*** Opening of Material for the task ***

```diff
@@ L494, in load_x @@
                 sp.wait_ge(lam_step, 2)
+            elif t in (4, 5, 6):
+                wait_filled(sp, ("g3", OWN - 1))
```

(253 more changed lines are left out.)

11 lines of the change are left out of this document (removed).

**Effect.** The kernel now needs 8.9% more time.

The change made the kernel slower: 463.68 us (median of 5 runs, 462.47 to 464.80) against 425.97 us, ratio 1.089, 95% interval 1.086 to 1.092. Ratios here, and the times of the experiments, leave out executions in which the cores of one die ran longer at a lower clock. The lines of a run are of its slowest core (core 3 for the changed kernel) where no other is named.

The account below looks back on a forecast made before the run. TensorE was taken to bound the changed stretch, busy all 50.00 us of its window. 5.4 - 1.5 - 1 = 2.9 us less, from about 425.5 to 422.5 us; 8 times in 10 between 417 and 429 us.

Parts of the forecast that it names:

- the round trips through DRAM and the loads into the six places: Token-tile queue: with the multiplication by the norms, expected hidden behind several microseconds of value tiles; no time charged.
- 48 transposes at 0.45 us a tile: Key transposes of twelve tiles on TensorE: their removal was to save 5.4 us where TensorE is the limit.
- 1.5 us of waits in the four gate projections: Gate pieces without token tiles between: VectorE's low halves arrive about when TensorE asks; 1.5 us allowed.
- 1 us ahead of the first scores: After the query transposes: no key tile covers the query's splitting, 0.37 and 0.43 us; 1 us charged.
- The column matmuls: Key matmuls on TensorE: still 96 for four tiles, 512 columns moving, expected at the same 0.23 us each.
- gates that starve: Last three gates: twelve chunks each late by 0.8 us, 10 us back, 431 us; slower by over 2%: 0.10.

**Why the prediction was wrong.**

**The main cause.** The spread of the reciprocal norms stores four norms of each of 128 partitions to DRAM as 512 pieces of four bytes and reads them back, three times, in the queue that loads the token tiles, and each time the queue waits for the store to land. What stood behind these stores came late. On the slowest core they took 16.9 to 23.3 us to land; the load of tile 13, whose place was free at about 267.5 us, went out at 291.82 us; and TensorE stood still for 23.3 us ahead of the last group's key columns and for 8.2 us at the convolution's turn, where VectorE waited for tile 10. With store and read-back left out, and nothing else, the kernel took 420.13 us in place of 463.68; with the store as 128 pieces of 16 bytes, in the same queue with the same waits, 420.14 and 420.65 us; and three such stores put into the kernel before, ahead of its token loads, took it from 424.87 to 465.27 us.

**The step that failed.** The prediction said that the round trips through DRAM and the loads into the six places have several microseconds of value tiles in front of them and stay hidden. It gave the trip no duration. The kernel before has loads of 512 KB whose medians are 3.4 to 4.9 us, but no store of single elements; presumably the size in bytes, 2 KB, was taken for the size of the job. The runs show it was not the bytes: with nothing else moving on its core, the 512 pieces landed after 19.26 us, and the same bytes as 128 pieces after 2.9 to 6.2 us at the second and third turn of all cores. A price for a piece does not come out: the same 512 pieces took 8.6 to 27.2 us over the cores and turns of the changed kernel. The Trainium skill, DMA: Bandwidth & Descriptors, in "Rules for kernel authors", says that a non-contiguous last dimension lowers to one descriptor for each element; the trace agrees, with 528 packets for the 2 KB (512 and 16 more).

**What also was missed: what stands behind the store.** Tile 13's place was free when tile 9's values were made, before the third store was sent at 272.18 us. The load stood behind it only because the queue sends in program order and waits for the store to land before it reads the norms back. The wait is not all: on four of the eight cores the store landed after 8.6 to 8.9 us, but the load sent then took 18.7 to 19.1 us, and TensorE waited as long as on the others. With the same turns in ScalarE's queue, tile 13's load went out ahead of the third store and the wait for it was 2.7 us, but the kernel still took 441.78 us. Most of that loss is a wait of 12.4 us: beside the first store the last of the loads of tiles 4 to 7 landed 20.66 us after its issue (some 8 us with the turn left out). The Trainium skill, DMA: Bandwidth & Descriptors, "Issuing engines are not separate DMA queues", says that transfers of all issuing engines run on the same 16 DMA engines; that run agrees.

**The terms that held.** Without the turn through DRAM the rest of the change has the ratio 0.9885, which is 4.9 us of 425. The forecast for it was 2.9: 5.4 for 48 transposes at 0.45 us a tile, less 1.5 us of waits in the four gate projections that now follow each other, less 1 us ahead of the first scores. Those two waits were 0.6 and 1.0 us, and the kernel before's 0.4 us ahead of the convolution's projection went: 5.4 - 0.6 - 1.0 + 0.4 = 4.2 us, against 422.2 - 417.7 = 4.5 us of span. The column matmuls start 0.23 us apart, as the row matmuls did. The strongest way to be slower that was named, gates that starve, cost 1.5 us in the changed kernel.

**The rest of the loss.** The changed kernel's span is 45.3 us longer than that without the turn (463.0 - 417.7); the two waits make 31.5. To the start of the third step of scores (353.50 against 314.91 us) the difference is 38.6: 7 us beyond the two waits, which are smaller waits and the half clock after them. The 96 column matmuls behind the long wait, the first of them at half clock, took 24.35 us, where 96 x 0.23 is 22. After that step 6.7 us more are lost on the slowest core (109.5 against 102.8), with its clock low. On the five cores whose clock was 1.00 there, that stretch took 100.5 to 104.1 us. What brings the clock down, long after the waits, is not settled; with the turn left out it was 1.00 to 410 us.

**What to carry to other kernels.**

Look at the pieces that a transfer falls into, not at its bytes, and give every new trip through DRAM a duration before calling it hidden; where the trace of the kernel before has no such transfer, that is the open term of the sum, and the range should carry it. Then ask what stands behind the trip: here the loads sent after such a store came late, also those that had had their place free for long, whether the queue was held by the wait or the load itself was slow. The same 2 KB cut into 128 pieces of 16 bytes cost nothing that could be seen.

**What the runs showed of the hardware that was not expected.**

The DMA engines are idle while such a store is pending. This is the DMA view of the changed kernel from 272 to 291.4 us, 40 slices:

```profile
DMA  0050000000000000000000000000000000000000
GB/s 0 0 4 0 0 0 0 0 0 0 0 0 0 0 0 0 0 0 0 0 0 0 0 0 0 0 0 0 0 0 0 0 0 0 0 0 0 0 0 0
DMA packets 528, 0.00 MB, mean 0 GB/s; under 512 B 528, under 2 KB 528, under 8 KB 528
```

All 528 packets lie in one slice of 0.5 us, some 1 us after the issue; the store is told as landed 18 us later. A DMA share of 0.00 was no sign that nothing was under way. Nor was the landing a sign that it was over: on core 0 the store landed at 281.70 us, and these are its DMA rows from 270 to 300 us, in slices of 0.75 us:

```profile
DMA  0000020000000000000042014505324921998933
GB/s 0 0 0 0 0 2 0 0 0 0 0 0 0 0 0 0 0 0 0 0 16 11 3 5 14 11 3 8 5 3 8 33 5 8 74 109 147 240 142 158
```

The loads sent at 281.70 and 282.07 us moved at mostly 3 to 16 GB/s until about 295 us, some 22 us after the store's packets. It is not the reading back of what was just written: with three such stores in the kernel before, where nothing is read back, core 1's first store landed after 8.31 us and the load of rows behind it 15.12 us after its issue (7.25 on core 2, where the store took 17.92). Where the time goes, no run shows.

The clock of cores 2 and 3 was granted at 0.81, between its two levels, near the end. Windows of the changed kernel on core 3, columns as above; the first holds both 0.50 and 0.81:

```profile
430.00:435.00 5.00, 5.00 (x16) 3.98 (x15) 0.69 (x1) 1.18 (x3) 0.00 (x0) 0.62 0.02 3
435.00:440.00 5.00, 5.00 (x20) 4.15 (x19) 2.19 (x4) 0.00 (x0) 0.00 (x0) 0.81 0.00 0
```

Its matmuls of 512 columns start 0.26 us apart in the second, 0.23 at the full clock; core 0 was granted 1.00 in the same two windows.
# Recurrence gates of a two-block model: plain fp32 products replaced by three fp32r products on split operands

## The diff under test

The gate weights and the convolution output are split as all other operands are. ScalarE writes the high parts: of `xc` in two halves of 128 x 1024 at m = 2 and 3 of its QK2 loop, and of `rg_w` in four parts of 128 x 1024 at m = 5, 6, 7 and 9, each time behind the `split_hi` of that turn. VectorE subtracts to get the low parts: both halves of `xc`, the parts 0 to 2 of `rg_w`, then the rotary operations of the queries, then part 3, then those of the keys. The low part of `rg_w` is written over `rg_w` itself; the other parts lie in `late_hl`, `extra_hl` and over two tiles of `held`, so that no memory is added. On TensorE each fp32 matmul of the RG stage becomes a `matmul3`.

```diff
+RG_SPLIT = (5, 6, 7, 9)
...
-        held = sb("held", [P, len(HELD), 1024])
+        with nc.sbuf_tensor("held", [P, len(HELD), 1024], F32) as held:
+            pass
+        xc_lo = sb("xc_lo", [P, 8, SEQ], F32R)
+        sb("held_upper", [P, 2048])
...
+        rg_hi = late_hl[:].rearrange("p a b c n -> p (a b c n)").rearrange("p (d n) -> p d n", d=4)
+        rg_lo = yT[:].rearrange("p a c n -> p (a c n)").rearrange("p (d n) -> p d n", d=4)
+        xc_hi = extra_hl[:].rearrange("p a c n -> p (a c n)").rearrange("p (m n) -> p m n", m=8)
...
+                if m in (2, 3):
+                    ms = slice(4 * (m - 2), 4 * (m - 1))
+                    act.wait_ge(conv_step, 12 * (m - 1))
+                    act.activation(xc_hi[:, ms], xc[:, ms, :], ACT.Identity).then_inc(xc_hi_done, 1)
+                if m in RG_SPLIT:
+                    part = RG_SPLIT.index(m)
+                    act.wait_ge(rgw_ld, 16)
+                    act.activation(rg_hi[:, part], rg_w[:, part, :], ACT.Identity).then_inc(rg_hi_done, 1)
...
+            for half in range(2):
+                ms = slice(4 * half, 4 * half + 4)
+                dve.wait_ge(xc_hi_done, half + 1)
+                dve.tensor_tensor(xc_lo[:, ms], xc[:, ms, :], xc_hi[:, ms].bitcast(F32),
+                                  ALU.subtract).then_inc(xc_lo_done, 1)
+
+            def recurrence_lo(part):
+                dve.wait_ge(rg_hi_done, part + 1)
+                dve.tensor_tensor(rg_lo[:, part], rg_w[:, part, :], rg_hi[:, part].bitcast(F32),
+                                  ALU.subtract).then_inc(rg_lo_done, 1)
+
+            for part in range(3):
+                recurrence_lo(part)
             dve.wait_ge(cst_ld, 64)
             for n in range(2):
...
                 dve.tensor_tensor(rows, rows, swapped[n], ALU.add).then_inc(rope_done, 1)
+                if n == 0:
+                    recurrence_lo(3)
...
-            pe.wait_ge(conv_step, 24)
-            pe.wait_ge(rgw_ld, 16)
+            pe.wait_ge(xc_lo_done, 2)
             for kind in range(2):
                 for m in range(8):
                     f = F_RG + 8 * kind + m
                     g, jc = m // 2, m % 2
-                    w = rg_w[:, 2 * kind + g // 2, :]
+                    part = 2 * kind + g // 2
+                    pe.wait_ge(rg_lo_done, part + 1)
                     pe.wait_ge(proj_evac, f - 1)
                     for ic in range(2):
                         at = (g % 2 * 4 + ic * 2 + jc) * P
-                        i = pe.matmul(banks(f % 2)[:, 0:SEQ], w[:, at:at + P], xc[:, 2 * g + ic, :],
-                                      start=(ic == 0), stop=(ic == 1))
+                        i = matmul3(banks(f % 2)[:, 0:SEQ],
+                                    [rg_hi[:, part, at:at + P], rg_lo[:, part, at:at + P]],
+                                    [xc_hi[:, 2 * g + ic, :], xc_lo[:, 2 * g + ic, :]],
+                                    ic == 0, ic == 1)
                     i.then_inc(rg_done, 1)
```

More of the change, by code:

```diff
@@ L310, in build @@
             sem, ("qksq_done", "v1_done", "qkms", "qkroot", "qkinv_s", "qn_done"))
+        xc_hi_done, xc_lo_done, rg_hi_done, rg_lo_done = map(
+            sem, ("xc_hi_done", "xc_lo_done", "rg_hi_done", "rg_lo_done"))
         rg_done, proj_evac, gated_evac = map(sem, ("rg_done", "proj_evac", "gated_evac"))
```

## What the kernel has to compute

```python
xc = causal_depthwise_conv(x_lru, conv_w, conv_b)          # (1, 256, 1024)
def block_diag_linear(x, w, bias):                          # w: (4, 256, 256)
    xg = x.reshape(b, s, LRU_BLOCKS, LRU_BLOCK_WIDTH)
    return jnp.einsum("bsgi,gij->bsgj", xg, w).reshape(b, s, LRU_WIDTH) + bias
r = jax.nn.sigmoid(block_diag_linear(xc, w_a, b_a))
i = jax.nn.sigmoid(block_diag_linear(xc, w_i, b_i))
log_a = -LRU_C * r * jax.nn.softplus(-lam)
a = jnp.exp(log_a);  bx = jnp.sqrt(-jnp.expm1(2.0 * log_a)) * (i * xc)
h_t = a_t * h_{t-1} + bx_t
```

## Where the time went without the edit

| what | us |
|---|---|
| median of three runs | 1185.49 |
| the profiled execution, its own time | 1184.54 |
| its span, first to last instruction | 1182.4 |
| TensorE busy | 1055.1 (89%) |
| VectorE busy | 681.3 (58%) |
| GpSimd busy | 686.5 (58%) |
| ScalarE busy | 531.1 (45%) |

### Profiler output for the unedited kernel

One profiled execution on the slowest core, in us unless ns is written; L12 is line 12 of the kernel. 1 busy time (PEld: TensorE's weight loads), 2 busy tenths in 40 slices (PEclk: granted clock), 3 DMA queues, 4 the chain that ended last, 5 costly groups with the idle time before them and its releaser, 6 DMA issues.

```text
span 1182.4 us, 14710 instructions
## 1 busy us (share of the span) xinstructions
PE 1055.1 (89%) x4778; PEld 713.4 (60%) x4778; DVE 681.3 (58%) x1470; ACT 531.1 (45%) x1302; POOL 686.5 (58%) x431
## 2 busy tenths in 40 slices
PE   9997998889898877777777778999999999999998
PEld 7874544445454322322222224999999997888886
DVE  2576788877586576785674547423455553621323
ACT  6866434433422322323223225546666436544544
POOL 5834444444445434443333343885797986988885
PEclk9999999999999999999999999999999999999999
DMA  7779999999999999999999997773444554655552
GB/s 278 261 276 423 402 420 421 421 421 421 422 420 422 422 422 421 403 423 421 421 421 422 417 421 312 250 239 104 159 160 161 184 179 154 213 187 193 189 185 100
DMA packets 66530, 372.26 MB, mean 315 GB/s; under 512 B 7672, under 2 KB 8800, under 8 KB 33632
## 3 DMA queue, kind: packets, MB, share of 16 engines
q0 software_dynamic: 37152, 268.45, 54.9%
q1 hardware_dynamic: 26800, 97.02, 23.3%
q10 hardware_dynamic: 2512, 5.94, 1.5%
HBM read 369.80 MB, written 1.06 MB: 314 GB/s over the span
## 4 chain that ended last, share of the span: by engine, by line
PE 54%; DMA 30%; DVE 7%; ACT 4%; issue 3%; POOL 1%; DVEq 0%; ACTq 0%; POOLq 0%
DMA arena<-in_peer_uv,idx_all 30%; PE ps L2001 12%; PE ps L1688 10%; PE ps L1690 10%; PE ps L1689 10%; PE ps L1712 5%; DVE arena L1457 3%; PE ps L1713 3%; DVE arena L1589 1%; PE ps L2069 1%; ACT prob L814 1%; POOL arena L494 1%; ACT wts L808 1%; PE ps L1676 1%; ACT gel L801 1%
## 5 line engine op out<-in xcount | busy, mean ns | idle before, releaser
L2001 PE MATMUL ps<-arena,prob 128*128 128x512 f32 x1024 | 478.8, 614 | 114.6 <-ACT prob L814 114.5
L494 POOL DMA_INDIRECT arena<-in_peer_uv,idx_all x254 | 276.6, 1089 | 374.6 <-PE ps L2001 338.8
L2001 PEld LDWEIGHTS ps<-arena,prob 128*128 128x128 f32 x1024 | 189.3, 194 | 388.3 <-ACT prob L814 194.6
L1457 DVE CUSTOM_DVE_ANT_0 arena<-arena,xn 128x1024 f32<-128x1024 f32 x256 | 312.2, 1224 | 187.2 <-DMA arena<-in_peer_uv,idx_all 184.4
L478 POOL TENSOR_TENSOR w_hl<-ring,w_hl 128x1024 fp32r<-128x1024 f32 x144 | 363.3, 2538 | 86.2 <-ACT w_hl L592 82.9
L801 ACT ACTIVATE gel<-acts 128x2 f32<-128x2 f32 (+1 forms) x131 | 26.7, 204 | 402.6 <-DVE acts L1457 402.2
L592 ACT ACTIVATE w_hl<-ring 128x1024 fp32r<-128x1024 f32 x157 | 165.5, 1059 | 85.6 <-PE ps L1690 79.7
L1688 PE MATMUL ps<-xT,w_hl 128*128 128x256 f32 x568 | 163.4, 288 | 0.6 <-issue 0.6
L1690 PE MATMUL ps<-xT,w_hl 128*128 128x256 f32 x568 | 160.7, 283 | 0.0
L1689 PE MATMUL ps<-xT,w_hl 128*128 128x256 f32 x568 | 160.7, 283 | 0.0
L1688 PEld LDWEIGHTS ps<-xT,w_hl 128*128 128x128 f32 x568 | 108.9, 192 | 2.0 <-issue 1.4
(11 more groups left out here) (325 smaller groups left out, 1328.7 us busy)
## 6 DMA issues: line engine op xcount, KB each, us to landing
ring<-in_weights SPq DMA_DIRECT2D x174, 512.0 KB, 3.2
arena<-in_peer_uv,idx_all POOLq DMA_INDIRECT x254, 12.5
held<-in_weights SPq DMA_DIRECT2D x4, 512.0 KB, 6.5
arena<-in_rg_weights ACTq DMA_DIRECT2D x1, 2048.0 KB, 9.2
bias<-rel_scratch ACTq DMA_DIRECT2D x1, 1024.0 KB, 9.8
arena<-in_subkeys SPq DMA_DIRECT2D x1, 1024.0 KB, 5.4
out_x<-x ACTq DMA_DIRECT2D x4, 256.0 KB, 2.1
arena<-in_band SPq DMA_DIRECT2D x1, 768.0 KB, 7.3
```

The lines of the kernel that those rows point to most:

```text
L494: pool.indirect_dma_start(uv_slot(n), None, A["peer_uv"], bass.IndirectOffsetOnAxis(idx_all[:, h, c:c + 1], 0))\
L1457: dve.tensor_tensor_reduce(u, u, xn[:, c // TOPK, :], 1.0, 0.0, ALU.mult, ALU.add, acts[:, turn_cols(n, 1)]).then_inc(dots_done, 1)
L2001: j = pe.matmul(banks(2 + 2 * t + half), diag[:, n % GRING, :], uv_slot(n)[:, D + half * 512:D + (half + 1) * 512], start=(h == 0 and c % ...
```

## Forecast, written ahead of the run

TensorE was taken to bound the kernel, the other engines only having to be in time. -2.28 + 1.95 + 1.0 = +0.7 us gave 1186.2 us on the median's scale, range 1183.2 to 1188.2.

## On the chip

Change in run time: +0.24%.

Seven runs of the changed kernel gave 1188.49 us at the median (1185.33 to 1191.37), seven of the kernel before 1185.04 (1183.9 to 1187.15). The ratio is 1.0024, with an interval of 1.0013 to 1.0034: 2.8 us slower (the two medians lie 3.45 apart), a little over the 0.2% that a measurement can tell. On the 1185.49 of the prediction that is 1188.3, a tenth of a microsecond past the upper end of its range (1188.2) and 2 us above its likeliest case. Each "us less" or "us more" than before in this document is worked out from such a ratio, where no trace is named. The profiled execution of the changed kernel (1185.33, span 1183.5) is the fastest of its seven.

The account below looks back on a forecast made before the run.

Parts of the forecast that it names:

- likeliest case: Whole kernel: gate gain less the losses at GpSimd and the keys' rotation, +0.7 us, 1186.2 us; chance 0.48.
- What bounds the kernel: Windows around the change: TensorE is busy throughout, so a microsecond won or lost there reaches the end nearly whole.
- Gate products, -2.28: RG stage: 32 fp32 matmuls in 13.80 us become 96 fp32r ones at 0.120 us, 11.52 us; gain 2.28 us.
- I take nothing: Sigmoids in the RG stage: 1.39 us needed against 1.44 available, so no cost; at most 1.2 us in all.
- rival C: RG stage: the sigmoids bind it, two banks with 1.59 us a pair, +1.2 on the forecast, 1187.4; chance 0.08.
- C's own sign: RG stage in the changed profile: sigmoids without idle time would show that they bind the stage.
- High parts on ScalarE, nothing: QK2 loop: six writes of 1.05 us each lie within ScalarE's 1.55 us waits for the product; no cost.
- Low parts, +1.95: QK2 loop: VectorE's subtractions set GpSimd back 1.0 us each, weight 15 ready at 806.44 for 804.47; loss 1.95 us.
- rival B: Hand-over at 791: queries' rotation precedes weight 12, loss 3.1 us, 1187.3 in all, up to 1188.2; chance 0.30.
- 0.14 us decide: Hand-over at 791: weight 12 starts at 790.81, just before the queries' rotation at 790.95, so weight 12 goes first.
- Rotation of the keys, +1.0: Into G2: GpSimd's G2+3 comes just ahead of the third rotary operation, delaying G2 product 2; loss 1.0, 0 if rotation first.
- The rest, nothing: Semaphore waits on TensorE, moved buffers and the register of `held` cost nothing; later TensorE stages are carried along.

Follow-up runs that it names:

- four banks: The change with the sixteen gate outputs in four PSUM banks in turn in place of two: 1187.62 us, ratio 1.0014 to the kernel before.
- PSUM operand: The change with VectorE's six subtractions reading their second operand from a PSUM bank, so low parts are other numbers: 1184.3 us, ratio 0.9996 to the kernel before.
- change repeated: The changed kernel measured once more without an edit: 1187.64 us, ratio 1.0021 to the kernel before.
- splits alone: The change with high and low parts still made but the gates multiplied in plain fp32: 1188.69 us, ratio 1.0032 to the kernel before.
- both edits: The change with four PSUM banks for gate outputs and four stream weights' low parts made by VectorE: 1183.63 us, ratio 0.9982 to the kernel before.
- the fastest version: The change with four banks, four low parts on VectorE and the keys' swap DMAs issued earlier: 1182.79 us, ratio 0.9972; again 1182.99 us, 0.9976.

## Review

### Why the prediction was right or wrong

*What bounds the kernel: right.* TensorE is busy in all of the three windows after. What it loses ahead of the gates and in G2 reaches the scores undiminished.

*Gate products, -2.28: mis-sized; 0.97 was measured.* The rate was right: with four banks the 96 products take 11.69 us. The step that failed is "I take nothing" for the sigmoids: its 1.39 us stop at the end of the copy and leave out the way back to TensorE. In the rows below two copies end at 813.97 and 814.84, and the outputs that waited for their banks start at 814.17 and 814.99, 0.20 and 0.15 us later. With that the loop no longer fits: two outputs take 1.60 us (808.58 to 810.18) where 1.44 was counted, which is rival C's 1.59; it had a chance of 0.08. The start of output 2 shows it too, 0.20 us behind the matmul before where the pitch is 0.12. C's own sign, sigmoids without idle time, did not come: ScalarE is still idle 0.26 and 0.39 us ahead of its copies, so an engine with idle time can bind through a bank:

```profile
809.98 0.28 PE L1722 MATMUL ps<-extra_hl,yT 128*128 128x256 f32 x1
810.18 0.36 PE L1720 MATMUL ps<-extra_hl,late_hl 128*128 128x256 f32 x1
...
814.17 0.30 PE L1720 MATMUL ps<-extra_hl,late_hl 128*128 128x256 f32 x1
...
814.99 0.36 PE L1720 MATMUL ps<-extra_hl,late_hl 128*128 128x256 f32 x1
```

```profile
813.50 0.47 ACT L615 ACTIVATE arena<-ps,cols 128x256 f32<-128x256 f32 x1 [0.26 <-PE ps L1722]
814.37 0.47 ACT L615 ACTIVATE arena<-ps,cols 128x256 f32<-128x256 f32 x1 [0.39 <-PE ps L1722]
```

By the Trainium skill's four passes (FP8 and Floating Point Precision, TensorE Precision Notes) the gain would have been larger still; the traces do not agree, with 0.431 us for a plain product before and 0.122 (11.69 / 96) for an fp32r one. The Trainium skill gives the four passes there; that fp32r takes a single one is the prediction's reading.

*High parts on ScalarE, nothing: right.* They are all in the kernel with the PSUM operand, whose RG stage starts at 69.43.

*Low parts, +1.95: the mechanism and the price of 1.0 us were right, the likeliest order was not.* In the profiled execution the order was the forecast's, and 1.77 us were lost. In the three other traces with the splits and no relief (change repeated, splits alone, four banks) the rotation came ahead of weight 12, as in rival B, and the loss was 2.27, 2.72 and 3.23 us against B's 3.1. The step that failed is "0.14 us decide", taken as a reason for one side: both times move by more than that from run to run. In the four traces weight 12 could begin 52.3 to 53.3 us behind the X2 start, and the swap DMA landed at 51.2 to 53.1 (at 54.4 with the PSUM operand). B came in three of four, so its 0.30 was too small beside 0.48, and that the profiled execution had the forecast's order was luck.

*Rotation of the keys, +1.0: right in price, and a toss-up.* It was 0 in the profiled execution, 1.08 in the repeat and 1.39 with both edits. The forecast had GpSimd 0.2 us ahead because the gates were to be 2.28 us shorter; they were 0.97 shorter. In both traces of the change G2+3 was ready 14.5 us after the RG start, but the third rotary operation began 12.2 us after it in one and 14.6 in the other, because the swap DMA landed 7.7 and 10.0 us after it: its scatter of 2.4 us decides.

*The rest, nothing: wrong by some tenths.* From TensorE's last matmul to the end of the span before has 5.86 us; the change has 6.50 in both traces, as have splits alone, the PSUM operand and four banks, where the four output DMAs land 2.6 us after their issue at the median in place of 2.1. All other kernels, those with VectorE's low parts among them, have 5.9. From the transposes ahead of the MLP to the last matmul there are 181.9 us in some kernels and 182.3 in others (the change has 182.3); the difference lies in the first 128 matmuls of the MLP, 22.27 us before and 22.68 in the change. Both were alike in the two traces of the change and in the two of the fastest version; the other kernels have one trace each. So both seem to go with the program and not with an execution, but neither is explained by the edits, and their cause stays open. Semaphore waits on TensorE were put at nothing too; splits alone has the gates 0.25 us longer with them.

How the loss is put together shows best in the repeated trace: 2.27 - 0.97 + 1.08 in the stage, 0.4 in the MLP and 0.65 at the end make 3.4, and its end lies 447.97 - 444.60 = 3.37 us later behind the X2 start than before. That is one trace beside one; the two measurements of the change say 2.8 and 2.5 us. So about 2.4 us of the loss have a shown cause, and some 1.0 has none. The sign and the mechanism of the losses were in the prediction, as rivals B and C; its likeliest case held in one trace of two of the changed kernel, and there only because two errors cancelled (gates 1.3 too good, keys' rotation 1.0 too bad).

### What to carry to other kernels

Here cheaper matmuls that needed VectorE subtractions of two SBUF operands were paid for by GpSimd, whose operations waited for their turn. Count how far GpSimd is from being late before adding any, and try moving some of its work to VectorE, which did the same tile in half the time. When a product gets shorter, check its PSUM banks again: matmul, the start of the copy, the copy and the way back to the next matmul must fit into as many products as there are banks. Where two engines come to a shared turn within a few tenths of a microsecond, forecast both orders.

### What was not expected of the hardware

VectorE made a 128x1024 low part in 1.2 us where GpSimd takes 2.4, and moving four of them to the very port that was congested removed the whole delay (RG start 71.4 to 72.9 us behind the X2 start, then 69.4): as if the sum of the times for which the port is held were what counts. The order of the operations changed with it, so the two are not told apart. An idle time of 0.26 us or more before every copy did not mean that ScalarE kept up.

*** Close of Material for the task ***

▸ **Your goal**: Check each line of the records for the word "stretch", and show the lines that contain it.

▸ **Task result**:
The account below looks back on a forecast made before the run. TensorE was taken to bound the changed stretch, busy all 50.00 us of its window. 5.4 - 1.5 - 1 = 2.9 us less, from about 425.5 to 422.5 us; 8 times in 10 between 417 and 429 us.
**The rest of the loss.** The changed kernel's span is 45.3 us longer than that without the turn (463.0 - 417.7); the two waits make 31.5. To the start of the third step of scores (353.50 against 314.91 us) the difference is 38.6: 7 us beyond the two waits, which are smaller waits and the half clock after them. The 96 column matmuls behind the long wait, the first of them at half clock, took 24.35 us, where 96 x 0.23 is 22. After that step 6.7 us more are lost on the slowest core (109.5 against 102.8), with its clock low. On the five cores whose clock was 1.00 there, that stretch took 100.5 to 104.1 us. What brings the clock down, long after the waits, is not settled; with the turn left out it was 1.00 to 410 us.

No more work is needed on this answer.